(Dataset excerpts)
---
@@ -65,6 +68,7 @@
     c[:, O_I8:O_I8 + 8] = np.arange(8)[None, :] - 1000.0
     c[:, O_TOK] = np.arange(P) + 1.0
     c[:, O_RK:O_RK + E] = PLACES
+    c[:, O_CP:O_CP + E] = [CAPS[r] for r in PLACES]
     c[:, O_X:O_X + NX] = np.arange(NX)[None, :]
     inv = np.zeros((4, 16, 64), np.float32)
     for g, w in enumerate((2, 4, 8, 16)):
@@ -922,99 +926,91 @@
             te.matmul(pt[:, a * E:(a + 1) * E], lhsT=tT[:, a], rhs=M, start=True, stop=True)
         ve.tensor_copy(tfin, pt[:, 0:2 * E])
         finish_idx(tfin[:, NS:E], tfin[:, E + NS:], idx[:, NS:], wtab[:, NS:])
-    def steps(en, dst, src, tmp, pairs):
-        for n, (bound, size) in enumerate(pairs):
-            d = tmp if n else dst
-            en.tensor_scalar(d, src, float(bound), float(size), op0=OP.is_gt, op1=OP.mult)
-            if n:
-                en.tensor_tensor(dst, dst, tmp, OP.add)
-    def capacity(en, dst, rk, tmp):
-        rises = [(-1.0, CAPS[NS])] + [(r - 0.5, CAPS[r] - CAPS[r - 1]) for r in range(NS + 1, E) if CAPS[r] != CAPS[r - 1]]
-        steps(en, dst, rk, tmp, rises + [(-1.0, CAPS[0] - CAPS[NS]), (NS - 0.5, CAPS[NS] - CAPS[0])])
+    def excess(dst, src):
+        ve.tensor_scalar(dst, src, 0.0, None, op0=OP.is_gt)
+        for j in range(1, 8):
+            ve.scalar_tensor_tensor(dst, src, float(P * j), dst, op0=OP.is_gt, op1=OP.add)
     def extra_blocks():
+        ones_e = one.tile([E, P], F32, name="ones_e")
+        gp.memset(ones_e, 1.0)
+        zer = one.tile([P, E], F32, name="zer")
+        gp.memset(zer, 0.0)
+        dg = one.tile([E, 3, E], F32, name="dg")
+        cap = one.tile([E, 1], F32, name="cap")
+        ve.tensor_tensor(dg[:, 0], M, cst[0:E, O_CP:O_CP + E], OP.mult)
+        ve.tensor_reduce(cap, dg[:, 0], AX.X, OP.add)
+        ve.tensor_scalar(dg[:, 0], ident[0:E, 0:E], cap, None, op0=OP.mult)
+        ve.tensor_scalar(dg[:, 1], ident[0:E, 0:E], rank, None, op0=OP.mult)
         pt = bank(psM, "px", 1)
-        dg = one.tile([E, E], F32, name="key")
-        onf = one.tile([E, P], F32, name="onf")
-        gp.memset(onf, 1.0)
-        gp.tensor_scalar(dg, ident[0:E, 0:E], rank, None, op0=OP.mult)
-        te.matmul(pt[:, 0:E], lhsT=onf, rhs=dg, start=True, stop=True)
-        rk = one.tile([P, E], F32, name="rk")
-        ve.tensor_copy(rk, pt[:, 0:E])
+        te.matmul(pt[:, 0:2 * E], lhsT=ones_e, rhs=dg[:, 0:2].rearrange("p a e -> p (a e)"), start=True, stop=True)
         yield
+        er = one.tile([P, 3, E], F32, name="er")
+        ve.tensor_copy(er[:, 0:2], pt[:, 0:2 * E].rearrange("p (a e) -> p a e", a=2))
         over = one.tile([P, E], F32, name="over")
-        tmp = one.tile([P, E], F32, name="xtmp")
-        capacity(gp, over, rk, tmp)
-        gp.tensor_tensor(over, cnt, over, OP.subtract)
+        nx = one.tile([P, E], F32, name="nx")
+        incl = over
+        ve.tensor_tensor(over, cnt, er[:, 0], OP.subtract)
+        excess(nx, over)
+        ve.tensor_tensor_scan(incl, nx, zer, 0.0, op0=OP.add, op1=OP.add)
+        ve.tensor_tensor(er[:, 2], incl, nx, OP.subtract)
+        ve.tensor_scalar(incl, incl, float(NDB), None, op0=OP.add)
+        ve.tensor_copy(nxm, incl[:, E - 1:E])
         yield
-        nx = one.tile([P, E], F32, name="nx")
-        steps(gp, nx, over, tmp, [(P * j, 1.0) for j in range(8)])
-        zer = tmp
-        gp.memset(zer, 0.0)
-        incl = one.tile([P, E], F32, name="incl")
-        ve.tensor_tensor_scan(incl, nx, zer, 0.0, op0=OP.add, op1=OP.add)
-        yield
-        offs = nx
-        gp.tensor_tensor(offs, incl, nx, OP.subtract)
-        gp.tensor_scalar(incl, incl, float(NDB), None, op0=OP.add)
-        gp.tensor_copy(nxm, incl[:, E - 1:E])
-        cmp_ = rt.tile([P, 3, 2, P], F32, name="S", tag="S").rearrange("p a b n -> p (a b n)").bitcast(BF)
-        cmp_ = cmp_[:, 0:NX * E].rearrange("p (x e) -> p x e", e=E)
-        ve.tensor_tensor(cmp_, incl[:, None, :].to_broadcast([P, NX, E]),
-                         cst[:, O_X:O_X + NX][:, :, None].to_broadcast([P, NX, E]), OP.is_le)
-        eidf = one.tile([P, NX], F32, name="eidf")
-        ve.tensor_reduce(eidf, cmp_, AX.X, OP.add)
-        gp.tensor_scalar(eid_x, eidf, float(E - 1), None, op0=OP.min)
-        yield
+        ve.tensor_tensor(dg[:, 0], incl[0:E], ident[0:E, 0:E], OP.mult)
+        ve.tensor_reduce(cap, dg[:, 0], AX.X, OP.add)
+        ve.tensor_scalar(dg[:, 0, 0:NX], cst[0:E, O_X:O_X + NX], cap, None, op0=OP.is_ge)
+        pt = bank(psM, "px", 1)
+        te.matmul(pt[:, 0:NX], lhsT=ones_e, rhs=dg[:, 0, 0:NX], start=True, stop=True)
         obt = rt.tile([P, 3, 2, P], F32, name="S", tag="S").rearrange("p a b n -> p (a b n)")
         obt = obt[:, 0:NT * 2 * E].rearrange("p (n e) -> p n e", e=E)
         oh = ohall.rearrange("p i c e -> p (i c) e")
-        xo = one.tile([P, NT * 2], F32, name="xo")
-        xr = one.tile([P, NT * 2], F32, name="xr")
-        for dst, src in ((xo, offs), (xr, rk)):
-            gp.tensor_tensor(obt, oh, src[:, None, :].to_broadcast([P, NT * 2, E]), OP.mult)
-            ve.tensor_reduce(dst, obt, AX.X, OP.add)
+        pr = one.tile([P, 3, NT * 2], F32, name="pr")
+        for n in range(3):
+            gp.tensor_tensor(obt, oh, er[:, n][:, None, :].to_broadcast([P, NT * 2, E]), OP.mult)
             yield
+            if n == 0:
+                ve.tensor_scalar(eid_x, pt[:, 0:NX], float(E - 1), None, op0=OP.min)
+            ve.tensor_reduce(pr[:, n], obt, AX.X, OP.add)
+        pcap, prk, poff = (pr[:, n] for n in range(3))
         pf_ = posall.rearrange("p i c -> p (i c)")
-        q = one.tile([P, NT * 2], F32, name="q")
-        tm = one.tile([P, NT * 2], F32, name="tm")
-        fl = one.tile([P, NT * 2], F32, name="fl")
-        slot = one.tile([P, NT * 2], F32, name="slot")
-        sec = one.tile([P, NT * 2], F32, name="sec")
---
Exercise
Each line from the start of the records through the line holding "float(size), op0=OP.is_gt, op1=OP.mult)" must be returned exactly; nothing else belongs in the answer.

Exercise output
@@ -65,6 +68,7 @@
     c[:, O_I8:O_I8 + 8] = np.arange(8)[None, :] - 1000.0
     c[:, O_TOK] = np.arange(P) + 1.0
     c[:, O_RK:O_RK + E] = PLACES
+    c[:, O_CP:O_CP + E] = [CAPS[r] for r in PLACES]
     c[:, O_X:O_X + NX] = np.arange(NX)[None, :]
     inv = np.zeros((4, 16, 64), np.float32)
     for g, w in enumerate((2, 4, 8, 16)):
@@ -922,99 +926,91 @@
             te.matmul(pt[:, a * E:(a + 1) * E], lhsT=tT[:, a], rhs=M, start=True, stop=True)
         ve.tensor_copy(tfin, pt[:, 0:2 * E])
         finish_idx(tfin[:, NS:E], tfin[:, E + NS:], idx[:, NS:], wtab[:, NS:])
-    def steps(en, dst, src, tmp, pairs):
-        for n, (bound, size) in enumerate(pairs):
-            d = tmp if n else dst
-            en.tensor_scalar(d, src, float(bound), float(size), op0=OP.is_gt, op1=OP.mult)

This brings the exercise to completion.